- Aim of the exercise -
Transcribe all the material exactly. Leave every line as it is.
^^^^^^^^
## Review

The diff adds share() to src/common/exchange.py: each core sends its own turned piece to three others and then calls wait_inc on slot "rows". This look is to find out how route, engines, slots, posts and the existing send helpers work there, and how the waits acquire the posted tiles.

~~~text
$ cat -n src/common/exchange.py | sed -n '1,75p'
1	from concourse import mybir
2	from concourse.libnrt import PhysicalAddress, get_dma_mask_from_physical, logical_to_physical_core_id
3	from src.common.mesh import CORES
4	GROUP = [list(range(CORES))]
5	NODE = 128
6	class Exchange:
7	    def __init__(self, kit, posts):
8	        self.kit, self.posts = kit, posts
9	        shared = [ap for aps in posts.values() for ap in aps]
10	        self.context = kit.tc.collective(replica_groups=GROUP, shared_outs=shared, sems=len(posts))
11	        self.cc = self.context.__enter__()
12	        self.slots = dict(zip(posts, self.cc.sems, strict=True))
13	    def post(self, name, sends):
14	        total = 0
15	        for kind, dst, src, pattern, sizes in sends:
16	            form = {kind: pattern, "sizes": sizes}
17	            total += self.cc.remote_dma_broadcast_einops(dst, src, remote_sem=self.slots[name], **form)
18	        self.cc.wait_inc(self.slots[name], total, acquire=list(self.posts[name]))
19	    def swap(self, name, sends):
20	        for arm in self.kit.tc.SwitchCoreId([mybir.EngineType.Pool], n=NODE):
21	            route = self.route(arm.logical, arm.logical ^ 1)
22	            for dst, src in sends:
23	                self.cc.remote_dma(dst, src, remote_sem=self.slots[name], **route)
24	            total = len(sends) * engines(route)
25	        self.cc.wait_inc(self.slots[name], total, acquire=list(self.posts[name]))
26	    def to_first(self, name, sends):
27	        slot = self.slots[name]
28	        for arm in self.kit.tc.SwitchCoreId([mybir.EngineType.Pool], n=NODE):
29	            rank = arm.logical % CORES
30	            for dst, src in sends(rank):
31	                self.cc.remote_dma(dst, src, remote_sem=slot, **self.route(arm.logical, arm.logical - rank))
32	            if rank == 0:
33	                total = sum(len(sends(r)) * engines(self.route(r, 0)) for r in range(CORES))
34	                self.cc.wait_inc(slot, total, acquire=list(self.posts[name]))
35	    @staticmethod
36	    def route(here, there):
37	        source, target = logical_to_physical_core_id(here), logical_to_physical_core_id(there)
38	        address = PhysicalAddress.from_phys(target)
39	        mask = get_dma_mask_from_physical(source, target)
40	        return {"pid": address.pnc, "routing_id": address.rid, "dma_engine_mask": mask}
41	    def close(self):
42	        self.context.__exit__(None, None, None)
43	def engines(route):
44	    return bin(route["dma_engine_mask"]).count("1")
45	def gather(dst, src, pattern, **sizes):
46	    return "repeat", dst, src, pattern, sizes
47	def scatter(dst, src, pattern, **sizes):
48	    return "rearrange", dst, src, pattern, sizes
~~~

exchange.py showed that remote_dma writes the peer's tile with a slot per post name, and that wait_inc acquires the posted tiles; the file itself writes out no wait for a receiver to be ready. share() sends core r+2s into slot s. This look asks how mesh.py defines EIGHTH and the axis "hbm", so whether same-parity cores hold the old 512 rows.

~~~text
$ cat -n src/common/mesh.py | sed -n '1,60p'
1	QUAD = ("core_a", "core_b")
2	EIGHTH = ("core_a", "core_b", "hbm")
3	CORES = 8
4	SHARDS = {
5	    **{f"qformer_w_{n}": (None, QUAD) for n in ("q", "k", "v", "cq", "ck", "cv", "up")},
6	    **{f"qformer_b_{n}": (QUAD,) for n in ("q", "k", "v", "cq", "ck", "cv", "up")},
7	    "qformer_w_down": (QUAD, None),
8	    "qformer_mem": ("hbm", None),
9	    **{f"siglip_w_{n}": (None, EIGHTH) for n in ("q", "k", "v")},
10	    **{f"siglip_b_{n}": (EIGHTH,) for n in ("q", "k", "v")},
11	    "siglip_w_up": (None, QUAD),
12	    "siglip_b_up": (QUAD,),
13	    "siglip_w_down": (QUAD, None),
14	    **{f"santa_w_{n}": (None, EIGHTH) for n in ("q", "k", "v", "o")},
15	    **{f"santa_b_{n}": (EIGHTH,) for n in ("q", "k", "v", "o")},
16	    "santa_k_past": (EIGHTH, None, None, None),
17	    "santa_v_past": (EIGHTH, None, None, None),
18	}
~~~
^^^^^^^^
- Exercise result -
## Review

The diff adds share() to src/common/exchange.py: each core sends its own turned piece to three others and then calls wait_inc on slot "rows". This look is to find out how route, engines, slots, posts and the existing send helpers work there, and how the waits acquire the posted tiles.

~~~text
$ cat -n src/common/exchange.py | sed -n '1,75p'
1	from concourse import mybir
2	from concourse.libnrt import PhysicalAddress, get_dma_mask_from_physical, logical_to_physical_core_id
3	from src.common.mesh import CORES
4	GROUP = [list(range(CORES))]
5	NODE = 128
6	class Exchange:
7	    def __init__(self, kit, posts):
8	        self.kit, self.posts = kit, posts
9	        shared = [ap for aps in posts.values() for ap in aps]
10	        self.context = kit.tc.collective(replica_groups=GROUP, shared_outs=shared, sems=len(posts))
11	        self.cc = self.context.__enter__()
12	        self.slots = dict(zip(posts, self.cc.sems, strict=True))
13	    def post(self, name, sends):
14	        total = 0
15	        for kind, dst, src, pattern, sizes in sends:
16	            form = {kind: pattern, "sizes": sizes}
17	            total += self.cc.remote_dma_broadcast_einops(dst, src, remote_sem=self.slots[name], **form)
18	        self.cc.wait_inc(self.slots[name], total, acquire=list(self.posts[name]))
19	    def swap(self, name, sends):
20	        for arm in self.kit.tc.SwitchCoreId([mybir.EngineType.Pool], n=NODE):
21	            route = self.route(arm.logical, arm.logical ^ 1)
22	            for dst, src in sends:
23	                self.cc.remote_dma(dst, src, remote_sem=self.slots[name], **route)
24	            total = len(sends) * engines(route)
25	        self.cc.wait_inc(self.slots[name], total, acquire=list(self.posts[name]))
26	    def to_first(self, name, sends):
27	        slot = self.slots[name]
28	        for arm in self.kit.tc.SwitchCoreId([mybir.EngineType.Pool], n=NODE):
29	            rank = arm.logical % CORES
30	            for dst, src in sends(rank):
31	                self.cc.remote_dma(dst, src, remote_sem=slot, **self.route(arm.logical, arm.logical - rank))
32	            if rank == 0:
33	                total = sum(len(sends(r)) * engines(self.route(r, 0)) for r in range(CORES))
34	                self.cc.wait_inc(slot, total, acquire=list(self.posts[name]))
35	    @staticmethod
36	    def route(here, there):
37	        source, target = logical_to_physical_core_id(here), logical_to_physical_core_id(there)
38	        address = PhysicalAddress.from_phys(target)
39	        mask = get_dma_mask_from_physical(source, target)
40	        return {"pid": address.pnc, "routing_id": address.rid, "dma_engine_mask": mask}
41	    def close(self):
42	        self.context.__exit__(None, None, None)
43	def engines(route):
44	    return bin(route["dma_engine_mask"]).count("1")
45	def gather(dst, src, pattern, **sizes):
46	    return "repeat", dst, src, pattern, sizes
47	def scatter(dst, src, pattern, **sizes):
48	    return "rearrange", dst, src, pattern, sizes
~~~

exchange.py showed that remote_dma writes the peer's tile with a slot per post name, and that wait_inc acquires the posted tiles; the file itself writes out no wait for a receiver to be ready. share() sends core r+2s into slot s. This look asks how mesh.py defines EIGHTH and the axis "hbm", so whether same-parity cores hold the old 512 rows.

~~~text
$ cat -n src/common/mesh.py | sed -n '1,60p'
1	QUAD = ("core_a", "core_b")
2	EIGHTH = ("core_a", "core_b", "hbm")
3	CORES = 8
4	SHARDS = {
5	    **{f"qformer_w_{n}": (None, QUAD) for n in ("q", "k", "v", "cq", "ck", "cv", "up")},
6	    **{f"qformer_b_{n}": (QUAD,) for n in ("q", "k", "v", "cq", "ck", "cv", "up")},
7	    "qformer_w_down": (QUAD, None),
8	    "qformer_mem": ("hbm", None),
9	    **{f"siglip_w_{n}": (None, EIGHTH) for n in ("q", "k", "v")},
10	    **{f"siglip_b_{n}": (EIGHTH,) for n in ("q", "k", "v")},
11	    "siglip_w_up": (None, QUAD),
12	    "siglip_b_up": (QUAD,),
13	    "siglip_w_down": (QUAD, None),
14	    **{f"santa_w_{n}": (None, EIGHTH) for n in ("q", "k", "v", "o")},
15	    **{f"santa_b_{n}": (EIGHTH,) for n in ("q", "k", "v", "o")},
16	    "santa_k_past": (EIGHTH, None, None, None),
17	    "santa_v_past": (EIGHTH, None, None, None),
18	}
~~~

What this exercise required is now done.